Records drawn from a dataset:
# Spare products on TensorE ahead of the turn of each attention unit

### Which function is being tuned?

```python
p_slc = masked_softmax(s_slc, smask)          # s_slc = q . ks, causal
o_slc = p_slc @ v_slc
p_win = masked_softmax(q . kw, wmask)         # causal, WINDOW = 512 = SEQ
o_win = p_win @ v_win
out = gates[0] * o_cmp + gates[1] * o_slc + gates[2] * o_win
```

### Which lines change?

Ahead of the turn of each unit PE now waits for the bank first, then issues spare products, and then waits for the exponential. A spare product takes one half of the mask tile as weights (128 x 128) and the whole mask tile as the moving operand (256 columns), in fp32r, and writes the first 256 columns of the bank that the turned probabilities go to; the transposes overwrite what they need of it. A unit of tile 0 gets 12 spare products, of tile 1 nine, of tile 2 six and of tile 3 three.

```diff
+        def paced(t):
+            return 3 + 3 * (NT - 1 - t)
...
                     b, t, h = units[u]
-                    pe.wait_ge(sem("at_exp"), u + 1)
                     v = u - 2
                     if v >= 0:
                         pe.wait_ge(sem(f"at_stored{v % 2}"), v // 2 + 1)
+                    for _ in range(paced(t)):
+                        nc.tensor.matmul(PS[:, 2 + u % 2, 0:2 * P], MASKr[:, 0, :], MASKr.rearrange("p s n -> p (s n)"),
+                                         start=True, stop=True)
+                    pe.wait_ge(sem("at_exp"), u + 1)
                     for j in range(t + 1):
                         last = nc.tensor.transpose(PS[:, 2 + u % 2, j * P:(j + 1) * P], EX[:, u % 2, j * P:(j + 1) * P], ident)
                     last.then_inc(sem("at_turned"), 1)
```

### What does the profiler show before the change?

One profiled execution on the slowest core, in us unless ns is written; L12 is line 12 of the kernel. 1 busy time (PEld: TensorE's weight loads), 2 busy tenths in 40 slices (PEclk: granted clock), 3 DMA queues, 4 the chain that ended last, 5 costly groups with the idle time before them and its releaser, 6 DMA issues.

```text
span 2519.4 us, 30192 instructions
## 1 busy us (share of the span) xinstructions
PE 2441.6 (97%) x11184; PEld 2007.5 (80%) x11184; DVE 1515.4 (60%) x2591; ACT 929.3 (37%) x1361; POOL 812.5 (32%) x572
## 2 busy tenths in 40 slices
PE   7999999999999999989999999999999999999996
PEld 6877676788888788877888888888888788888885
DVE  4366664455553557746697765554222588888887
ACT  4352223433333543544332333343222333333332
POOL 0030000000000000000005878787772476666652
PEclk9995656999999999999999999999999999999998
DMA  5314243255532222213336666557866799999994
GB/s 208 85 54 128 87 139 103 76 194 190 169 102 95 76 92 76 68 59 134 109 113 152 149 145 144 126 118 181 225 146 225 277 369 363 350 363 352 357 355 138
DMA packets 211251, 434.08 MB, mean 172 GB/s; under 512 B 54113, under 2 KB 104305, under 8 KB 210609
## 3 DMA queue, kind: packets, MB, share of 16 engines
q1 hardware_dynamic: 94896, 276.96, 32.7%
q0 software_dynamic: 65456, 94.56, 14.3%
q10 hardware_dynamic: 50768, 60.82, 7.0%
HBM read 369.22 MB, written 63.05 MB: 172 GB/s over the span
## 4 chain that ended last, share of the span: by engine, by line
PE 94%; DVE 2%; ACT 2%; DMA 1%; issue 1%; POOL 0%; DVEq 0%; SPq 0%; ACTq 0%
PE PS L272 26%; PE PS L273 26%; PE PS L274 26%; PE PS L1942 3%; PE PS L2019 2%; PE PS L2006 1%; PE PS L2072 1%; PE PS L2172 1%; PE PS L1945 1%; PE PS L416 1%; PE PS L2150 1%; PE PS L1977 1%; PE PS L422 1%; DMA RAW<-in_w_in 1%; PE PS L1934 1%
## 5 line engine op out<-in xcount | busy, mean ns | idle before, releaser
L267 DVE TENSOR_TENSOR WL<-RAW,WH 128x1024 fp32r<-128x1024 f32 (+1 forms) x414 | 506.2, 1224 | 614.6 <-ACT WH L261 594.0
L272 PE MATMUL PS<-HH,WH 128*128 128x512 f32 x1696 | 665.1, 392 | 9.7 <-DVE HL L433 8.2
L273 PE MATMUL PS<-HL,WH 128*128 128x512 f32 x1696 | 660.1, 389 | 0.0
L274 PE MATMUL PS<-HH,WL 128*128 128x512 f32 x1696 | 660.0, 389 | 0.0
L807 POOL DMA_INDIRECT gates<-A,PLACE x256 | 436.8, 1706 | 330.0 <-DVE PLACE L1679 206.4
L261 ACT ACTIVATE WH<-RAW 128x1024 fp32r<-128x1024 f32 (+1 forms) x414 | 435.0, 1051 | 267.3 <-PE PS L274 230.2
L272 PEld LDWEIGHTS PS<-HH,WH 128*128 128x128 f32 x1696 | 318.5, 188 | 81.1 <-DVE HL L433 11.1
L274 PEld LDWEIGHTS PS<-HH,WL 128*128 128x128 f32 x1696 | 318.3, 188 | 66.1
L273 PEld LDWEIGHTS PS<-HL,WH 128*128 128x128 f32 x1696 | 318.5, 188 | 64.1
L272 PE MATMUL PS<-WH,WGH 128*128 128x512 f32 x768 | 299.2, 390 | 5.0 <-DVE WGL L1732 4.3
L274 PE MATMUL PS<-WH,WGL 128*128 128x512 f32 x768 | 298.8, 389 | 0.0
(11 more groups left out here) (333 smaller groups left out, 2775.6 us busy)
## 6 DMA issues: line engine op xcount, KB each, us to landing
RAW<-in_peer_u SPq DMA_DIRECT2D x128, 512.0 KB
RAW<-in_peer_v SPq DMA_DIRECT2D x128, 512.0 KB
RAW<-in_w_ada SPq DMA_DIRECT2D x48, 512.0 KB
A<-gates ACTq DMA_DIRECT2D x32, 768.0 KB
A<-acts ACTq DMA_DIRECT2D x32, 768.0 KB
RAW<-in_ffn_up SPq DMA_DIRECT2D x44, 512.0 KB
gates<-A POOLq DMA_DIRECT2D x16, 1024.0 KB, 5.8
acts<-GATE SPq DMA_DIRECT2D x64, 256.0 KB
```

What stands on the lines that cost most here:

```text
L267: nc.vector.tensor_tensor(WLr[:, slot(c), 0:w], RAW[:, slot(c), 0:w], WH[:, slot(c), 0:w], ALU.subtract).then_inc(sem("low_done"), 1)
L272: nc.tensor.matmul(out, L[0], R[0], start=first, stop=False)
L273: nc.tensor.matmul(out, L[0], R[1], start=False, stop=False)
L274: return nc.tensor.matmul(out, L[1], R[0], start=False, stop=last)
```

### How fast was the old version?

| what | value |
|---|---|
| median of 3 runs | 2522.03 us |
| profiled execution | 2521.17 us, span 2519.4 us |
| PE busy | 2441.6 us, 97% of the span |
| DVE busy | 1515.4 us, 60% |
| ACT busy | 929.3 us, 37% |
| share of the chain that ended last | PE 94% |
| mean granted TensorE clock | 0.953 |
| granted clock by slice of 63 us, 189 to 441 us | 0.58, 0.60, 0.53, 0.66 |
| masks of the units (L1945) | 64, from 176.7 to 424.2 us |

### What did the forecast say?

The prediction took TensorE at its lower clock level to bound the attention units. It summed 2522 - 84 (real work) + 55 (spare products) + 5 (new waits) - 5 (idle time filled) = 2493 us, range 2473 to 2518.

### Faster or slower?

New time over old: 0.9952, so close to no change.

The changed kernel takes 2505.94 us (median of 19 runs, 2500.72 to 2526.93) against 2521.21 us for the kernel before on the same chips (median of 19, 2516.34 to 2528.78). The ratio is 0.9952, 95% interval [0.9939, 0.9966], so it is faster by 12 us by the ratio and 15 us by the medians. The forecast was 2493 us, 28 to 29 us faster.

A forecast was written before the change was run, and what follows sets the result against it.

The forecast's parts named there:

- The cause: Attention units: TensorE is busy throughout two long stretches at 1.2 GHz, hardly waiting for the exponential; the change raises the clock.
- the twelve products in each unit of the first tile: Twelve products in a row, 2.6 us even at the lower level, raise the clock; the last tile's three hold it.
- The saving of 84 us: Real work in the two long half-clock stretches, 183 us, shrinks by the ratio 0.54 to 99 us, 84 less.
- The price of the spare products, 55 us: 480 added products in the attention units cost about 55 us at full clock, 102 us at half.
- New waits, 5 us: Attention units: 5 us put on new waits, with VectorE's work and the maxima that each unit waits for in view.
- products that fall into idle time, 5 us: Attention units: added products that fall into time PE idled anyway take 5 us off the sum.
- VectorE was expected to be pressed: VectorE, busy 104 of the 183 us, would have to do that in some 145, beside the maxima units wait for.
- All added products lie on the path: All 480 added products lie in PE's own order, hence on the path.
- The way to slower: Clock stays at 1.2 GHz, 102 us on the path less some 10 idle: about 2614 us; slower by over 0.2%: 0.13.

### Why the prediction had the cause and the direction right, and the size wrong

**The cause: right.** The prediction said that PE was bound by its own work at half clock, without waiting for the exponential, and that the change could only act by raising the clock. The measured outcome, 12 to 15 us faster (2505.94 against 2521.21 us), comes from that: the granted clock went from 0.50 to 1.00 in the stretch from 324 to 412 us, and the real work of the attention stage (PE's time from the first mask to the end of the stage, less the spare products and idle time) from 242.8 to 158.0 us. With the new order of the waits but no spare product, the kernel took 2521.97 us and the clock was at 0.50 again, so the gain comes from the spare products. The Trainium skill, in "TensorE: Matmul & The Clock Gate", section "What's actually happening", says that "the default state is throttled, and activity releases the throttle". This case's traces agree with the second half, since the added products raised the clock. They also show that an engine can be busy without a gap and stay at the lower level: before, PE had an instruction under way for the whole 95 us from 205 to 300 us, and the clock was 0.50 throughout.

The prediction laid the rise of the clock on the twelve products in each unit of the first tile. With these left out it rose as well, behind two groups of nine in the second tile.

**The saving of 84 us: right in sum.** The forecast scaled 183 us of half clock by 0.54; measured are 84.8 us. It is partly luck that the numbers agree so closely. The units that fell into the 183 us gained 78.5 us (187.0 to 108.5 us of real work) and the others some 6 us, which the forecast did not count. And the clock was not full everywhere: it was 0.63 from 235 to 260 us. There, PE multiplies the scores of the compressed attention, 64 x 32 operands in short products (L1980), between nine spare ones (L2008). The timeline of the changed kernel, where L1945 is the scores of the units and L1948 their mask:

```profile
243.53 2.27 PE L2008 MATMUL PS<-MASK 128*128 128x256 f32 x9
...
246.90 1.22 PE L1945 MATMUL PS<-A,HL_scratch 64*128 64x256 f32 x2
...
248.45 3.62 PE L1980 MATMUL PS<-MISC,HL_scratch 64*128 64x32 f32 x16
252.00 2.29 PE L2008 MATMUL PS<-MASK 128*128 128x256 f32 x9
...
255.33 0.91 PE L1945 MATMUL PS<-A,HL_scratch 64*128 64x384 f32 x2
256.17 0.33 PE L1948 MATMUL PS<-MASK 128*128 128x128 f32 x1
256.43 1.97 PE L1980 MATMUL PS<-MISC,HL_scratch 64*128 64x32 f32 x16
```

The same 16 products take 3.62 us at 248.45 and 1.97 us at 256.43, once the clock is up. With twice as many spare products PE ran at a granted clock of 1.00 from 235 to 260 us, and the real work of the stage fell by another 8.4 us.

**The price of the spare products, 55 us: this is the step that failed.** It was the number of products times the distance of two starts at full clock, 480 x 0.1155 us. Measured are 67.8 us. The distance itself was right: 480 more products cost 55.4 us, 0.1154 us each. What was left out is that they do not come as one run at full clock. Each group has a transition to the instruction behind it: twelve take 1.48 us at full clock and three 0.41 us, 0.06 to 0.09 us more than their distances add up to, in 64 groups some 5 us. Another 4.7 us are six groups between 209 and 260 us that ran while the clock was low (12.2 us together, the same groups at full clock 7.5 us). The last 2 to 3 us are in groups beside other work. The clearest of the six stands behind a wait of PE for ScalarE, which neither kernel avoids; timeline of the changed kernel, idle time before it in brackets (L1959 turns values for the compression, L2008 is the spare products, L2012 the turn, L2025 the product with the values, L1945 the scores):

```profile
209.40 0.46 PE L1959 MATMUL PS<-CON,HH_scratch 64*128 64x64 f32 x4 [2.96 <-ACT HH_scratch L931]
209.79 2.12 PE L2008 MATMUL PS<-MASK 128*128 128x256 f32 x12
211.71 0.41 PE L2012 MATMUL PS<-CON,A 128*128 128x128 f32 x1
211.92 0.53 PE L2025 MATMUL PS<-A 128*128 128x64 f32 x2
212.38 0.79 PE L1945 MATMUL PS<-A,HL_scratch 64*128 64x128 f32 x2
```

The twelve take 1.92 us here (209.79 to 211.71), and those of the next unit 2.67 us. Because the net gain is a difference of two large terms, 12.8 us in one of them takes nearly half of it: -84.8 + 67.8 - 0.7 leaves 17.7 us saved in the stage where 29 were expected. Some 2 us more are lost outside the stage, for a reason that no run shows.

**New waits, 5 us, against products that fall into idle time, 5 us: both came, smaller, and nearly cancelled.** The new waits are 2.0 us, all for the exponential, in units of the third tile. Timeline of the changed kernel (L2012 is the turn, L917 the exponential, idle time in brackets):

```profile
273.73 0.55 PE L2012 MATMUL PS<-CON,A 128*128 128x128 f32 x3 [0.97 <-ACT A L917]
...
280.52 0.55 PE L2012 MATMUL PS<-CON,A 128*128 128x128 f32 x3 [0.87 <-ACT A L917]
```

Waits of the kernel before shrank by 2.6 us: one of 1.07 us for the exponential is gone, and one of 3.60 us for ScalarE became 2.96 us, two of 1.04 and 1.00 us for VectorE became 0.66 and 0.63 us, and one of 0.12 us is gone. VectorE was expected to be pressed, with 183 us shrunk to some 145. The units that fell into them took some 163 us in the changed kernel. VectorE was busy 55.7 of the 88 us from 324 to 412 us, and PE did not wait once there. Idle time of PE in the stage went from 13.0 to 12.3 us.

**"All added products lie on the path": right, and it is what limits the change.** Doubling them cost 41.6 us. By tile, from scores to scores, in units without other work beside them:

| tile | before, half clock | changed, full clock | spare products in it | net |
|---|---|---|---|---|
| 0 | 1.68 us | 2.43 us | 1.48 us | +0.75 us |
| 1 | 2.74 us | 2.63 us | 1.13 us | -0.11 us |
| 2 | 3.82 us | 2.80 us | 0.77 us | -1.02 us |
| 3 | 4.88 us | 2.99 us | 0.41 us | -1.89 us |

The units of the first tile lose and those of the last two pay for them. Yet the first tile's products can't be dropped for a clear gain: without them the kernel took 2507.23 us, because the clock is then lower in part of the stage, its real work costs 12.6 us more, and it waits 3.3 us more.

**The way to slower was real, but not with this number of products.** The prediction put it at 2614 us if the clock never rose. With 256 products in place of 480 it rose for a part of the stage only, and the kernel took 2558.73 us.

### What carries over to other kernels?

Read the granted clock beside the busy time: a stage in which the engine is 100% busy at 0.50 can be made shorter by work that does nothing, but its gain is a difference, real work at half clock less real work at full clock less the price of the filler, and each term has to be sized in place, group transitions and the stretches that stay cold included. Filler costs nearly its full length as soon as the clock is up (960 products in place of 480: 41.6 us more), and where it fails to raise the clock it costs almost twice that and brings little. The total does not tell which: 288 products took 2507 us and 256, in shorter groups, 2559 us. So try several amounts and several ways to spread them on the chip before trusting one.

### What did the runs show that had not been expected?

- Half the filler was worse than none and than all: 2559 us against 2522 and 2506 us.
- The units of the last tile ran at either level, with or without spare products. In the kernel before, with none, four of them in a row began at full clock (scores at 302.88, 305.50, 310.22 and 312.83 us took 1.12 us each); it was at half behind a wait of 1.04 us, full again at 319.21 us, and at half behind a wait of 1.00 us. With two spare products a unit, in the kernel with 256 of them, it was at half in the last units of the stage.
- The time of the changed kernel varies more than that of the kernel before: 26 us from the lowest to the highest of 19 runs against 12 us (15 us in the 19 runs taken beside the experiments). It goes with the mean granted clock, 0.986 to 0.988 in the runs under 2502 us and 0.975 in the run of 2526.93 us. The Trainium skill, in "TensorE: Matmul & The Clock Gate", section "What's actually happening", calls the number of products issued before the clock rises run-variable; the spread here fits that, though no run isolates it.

| Problem statement |
Wherever the string "packets" occurs in the entries, copy that whole line.

| Exercise response |
DMA packets 211251, 434.08 MB, mean 172 GB/s; under 512 B 54113, under 2 KB 104305, under 8 KB 210609
## 3 DMA queue, kind: packets, MB, share of 16 engines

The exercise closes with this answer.